Stored entries:
-*-*-
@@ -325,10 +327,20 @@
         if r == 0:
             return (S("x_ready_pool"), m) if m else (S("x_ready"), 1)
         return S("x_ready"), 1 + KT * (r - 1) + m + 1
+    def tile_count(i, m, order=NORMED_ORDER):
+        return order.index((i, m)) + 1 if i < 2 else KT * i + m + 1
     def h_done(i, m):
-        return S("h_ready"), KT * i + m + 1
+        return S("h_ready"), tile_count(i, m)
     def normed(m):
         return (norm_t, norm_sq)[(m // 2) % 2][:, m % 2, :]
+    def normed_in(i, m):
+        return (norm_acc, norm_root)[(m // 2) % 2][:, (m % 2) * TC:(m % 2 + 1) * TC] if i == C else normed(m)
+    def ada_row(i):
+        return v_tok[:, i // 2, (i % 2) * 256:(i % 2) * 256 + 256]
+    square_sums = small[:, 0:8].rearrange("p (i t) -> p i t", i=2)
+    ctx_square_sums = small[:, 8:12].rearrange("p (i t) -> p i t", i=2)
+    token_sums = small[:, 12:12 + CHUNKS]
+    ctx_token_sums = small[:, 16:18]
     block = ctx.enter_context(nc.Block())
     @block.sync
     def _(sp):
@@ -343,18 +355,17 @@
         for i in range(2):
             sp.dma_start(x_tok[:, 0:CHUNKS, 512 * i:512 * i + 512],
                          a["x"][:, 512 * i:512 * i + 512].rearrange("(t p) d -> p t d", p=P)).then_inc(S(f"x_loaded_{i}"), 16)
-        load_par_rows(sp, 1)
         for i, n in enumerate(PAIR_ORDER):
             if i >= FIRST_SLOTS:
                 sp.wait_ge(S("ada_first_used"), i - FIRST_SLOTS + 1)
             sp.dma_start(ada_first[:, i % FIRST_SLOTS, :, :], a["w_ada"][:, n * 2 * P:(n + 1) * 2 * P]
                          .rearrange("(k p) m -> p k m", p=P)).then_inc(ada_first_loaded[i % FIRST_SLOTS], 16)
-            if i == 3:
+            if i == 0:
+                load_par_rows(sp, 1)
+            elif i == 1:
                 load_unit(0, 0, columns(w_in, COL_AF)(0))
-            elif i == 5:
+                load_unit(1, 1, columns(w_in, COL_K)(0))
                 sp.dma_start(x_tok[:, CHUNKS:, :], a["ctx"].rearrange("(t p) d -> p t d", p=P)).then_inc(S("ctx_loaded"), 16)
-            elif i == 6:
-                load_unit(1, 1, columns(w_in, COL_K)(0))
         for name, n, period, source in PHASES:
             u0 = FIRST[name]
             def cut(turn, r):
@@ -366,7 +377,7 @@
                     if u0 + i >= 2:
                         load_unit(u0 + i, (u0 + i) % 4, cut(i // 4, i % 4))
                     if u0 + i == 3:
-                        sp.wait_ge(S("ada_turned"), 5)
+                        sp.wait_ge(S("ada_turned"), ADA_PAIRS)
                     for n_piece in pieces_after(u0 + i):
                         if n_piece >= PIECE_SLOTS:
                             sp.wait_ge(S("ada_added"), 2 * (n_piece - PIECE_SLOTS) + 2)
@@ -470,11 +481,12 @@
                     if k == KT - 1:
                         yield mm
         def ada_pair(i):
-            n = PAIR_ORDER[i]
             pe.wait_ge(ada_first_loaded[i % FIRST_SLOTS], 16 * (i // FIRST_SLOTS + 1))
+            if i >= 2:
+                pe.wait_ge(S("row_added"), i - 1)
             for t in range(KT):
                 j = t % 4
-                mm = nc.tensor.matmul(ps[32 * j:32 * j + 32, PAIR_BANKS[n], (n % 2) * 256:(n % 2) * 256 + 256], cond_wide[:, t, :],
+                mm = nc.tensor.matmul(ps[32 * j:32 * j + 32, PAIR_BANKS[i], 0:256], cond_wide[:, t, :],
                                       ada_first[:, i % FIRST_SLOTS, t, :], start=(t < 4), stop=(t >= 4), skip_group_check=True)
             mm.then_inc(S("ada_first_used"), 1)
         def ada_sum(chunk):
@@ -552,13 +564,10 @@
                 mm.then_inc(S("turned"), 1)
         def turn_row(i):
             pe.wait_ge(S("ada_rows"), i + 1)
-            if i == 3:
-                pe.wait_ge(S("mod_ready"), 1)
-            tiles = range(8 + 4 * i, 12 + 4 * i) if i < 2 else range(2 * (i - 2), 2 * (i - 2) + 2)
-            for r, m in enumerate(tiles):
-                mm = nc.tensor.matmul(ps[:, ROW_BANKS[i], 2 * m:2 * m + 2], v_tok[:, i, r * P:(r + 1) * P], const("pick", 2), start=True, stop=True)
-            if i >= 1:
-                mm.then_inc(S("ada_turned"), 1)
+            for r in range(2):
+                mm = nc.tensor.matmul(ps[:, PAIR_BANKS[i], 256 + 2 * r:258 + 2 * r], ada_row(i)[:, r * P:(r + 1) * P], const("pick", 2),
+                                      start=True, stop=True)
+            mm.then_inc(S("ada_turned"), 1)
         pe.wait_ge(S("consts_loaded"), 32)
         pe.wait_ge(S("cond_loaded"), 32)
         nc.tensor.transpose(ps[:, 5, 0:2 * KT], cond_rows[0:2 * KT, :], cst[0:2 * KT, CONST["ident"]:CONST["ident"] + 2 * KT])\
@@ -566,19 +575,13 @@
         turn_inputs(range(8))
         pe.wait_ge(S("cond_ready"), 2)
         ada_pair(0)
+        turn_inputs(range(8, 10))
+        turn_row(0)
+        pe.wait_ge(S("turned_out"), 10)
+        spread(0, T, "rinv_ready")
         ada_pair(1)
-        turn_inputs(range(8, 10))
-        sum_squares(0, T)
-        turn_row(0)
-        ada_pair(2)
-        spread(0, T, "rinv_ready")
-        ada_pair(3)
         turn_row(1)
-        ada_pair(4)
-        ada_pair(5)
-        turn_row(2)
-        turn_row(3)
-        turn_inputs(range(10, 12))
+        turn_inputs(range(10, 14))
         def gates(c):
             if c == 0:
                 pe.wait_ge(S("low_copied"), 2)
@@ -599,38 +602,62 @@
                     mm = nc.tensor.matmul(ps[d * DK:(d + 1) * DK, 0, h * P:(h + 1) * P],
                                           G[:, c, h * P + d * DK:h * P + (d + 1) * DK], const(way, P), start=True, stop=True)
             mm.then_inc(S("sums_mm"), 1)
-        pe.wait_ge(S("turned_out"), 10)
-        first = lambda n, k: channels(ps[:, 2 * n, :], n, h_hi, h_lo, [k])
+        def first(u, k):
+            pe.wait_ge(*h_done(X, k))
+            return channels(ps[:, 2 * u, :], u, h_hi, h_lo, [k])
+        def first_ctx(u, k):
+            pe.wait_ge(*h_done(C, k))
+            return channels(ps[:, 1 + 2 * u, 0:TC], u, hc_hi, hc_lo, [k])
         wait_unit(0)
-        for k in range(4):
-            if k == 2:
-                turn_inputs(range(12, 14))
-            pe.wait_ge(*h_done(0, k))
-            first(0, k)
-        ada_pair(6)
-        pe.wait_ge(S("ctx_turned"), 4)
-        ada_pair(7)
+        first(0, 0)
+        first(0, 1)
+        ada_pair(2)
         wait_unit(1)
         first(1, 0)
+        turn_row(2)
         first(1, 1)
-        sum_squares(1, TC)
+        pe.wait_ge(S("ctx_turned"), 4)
-*-*-
Which lines of the records above contain the word "small"? Report each one.

§ **RESPONSE TO THIS EXERCISE**:
+    square_sums = small[:, 0:8].rearrange("p (i t) -> p i t", i=2)
+    ctx_square_sums = small[:, 8:12].rearrange("p (i t) -> p i t", i=2)
+    token_sums = small[:, 12:12 + CHUNKS]
+    ctx_token_sums = small[:, 16:18]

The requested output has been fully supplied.